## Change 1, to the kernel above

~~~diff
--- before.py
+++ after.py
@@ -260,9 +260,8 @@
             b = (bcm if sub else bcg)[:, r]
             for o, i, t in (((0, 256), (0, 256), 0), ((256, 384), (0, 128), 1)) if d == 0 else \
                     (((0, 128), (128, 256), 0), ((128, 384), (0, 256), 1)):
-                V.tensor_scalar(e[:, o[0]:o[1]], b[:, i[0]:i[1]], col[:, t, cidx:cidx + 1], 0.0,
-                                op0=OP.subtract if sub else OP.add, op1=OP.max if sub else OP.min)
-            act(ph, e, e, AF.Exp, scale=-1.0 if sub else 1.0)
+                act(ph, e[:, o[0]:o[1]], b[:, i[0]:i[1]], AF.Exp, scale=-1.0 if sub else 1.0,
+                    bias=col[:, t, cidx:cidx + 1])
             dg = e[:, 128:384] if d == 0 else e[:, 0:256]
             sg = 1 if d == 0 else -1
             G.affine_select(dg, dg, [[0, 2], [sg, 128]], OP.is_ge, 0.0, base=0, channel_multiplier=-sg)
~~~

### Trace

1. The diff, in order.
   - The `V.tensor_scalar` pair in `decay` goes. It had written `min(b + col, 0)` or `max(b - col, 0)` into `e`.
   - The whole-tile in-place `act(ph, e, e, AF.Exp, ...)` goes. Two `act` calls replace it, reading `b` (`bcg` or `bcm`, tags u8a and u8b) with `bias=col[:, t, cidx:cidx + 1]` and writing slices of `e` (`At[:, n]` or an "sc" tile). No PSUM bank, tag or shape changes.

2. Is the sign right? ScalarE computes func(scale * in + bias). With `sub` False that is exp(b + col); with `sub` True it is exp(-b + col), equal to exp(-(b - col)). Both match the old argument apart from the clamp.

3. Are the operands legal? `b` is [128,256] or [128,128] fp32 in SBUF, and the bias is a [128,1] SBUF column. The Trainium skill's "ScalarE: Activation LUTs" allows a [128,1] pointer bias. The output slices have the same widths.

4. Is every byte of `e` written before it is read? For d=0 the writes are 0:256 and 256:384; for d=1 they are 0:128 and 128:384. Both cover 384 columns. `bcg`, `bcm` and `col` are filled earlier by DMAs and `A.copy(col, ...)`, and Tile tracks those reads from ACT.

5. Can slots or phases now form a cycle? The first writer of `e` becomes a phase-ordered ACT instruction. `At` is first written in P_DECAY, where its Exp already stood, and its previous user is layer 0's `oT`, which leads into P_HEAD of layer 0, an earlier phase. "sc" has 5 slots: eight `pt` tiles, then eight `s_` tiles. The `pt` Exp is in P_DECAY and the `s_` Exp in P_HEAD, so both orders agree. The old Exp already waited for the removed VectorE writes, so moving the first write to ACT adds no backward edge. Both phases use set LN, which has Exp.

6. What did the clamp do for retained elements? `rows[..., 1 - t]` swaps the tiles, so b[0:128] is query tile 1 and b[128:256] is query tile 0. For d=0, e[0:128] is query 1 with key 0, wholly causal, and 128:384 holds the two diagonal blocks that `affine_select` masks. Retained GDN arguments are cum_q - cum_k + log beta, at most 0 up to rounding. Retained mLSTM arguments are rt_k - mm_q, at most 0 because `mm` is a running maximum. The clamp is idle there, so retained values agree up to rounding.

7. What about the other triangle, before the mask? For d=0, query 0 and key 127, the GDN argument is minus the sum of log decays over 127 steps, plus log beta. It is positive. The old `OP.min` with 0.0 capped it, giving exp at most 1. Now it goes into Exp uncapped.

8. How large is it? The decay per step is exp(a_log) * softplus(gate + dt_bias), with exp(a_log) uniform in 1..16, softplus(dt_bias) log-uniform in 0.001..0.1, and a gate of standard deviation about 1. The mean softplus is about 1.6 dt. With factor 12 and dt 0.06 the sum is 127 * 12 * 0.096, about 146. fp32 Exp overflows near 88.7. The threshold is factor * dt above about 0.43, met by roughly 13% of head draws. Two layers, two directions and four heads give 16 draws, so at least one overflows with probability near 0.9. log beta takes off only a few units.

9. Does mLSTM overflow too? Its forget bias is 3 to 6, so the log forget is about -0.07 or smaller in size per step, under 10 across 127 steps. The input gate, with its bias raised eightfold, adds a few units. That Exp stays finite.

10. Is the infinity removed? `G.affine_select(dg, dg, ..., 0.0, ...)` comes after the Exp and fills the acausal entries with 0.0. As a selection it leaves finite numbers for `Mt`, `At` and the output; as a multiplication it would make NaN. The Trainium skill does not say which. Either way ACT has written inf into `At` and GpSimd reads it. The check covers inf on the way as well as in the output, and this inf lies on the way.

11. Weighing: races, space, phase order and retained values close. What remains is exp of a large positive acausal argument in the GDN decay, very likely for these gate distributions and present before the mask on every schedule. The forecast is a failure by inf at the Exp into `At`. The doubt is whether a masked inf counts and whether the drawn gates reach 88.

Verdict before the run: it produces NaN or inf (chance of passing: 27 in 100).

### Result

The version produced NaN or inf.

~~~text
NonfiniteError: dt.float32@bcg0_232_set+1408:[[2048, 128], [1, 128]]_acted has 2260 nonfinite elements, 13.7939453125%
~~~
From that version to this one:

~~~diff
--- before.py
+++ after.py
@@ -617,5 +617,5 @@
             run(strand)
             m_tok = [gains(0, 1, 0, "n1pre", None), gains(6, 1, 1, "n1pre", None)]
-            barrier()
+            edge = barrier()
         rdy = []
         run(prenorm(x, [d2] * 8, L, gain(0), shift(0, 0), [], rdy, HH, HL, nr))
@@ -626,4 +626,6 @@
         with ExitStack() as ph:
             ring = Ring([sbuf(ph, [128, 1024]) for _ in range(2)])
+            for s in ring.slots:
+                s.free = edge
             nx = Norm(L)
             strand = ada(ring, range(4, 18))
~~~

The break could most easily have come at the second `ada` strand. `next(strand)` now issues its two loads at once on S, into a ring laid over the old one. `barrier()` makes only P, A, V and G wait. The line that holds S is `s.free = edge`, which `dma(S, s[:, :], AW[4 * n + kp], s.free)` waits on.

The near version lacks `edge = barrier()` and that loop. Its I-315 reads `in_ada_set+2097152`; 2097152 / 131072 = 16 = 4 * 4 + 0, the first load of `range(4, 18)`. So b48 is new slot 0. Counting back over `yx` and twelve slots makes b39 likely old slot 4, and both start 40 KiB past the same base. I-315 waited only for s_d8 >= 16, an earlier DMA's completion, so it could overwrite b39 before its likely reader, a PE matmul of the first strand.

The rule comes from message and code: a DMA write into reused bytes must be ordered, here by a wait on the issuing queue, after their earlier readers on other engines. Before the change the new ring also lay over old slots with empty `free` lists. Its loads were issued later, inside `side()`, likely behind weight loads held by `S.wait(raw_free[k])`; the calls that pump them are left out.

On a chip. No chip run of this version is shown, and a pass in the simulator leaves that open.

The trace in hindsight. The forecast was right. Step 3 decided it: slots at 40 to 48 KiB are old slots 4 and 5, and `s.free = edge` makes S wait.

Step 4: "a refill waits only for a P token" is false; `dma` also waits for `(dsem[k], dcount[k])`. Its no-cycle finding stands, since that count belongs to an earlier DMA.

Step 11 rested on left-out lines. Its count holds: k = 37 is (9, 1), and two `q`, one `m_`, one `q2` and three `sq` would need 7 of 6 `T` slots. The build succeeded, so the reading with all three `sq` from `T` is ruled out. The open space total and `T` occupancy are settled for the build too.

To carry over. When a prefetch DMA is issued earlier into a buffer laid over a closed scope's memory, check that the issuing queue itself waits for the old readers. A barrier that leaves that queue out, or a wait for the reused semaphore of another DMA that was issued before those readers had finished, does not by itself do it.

+++++

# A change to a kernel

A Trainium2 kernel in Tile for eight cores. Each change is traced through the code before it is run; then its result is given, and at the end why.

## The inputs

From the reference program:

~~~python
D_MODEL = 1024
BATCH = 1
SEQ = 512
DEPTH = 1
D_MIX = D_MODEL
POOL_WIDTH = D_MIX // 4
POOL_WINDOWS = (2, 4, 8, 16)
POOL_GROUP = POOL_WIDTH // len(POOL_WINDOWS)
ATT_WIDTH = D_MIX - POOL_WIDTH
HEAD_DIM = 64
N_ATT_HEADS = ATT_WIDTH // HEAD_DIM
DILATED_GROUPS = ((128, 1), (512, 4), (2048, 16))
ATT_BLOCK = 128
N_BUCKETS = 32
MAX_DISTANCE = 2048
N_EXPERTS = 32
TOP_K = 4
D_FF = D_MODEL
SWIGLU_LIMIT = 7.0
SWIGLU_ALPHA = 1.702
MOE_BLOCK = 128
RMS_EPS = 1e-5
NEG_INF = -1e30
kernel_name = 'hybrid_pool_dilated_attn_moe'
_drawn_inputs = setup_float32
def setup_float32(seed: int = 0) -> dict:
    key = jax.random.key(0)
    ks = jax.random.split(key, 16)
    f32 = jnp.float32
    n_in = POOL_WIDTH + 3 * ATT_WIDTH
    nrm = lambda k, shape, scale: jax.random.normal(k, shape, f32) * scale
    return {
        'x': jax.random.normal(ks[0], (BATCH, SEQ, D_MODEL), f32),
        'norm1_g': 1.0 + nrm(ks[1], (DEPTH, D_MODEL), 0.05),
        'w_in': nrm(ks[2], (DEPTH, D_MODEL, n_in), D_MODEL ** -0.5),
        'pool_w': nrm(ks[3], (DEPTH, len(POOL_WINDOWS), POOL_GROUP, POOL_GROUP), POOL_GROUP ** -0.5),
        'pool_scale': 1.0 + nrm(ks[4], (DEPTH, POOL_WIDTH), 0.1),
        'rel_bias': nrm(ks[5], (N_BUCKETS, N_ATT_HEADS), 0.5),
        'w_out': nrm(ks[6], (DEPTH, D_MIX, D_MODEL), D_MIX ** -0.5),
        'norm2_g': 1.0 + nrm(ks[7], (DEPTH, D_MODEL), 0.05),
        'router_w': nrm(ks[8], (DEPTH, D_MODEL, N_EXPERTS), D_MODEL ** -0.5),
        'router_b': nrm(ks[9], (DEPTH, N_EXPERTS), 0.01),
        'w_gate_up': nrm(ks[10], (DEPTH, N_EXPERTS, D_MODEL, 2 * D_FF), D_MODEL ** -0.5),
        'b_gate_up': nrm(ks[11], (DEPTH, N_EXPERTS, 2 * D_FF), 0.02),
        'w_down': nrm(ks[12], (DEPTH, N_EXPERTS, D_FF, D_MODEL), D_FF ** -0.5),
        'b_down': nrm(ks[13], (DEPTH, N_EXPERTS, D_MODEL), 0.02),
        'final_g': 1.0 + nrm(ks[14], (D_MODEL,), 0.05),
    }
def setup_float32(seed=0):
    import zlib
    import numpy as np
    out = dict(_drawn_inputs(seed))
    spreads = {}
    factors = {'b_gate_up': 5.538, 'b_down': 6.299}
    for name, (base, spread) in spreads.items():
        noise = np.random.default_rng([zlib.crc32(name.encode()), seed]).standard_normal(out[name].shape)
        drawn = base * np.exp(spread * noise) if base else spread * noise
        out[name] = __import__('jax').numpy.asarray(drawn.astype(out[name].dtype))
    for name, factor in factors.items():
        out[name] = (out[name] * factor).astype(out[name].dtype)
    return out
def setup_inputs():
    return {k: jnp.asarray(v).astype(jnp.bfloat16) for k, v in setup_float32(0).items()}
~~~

+++++

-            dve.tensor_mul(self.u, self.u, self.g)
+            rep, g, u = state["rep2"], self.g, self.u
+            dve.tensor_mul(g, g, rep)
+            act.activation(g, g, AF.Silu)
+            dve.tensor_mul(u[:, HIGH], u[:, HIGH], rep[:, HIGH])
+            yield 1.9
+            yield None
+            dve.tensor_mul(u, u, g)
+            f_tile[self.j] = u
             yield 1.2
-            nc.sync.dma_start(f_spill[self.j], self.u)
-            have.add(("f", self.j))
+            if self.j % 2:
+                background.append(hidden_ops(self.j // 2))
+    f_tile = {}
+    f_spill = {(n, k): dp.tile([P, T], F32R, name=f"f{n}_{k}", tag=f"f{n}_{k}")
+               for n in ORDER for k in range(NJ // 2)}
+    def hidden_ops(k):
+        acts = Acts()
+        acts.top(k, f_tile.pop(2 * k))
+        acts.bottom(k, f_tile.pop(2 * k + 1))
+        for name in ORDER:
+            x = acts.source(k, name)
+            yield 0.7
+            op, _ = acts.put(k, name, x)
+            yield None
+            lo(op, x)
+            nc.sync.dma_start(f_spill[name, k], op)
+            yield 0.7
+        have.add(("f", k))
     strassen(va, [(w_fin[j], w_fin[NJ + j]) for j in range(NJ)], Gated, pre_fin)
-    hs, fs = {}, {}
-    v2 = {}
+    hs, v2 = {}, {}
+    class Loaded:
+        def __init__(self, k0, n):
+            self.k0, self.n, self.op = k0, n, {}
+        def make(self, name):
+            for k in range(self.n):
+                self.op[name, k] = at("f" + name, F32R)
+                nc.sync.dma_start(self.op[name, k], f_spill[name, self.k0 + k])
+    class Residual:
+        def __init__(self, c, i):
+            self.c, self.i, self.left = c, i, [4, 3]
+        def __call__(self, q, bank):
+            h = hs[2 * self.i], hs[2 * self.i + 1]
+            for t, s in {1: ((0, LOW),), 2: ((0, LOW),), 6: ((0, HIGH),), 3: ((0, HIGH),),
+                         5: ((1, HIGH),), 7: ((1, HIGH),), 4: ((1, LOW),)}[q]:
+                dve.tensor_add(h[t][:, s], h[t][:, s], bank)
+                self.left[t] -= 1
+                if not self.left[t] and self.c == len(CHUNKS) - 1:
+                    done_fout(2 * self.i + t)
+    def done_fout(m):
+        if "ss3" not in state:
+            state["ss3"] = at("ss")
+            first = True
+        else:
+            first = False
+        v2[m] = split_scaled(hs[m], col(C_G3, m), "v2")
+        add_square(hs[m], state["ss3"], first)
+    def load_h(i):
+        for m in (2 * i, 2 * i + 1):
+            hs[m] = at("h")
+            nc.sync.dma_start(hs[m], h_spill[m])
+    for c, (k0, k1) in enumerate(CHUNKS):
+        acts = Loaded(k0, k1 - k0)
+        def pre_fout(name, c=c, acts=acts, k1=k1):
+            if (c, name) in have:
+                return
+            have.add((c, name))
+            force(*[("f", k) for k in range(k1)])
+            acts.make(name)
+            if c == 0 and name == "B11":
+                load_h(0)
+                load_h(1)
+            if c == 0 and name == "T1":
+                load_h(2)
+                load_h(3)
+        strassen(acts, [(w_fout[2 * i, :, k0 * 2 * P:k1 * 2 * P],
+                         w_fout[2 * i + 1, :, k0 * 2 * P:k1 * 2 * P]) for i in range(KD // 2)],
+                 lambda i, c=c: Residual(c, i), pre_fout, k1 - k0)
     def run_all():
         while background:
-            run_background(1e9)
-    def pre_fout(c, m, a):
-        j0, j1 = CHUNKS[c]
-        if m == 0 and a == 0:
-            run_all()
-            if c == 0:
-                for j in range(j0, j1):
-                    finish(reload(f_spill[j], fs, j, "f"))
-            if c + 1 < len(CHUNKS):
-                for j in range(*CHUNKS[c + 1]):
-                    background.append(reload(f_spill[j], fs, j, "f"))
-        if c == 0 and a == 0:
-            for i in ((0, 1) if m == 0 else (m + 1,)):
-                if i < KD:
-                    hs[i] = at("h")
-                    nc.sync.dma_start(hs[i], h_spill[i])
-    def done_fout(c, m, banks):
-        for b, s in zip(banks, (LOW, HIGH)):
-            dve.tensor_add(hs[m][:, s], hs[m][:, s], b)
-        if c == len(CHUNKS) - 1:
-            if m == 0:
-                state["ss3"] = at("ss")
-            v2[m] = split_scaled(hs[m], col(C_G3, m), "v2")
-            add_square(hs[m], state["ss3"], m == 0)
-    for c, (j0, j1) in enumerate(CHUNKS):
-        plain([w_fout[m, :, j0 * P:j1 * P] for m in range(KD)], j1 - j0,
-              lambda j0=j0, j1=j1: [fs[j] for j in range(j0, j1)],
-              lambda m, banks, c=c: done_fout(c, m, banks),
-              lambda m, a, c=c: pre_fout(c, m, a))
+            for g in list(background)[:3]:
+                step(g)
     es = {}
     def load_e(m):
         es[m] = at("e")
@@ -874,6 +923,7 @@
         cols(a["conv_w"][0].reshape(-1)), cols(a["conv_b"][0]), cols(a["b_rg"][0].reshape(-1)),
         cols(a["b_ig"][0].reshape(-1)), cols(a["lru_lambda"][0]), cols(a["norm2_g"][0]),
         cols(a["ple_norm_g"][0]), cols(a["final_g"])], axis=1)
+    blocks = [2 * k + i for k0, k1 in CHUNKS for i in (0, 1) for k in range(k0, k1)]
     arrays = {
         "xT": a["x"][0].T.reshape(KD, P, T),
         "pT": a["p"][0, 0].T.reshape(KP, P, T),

+++++

What you give back should be only the lines of the records above, starting at the line with "## Change 1, to the kernel above" and ending at the line with "goes. It had", restated word for word.

## Change 1, to the kernel above

~~~diff
--- before.py
+++ after.py
@@ -260,9 +260,8 @@
             b = (bcm if sub else bcg)[:, r]
             for o, i, t in (((0, 256), (0, 256), 0), ((256, 384), (0, 128), 1)) if d == 0 else \
                     (((0, 128), (128, 256), 0), ((128, 384), (0, 256), 1)):
-                V.tensor_scalar(e[:, o[0]:o[1]], b[:, i[0]:i[1]], col[:, t, cidx:cidx + 1], 0.0,
-                                op0=OP.subtract if sub else OP.add, op1=OP.max if sub else OP.min)
-            act(ph, e, e, AF.Exp, scale=-1.0 if sub else 1.0)
+                act(ph, e[:, o[0]:o[1]], b[:, i[0]:i[1]], AF.Exp, scale=-1.0 if sub else 1.0,
+                    bias=col[:, t, cidx:cidx + 1])
             dg = e[:, 128:384] if d == 0 else e[:, 0:256]
             sg = 1 if d == 0 else -1
             G.affine_select(dg, dg, [[0, 2], [sg, 128]], OP.is_ge, 0.0, base=0, channel_multiplier=-sg)
~~~

### Trace

1. The diff, in order.
   - The `V.tensor_scalar` pair in `decay` goes. It had written `min(b + col, 0)` or `max(b - col, 0)` into `e`.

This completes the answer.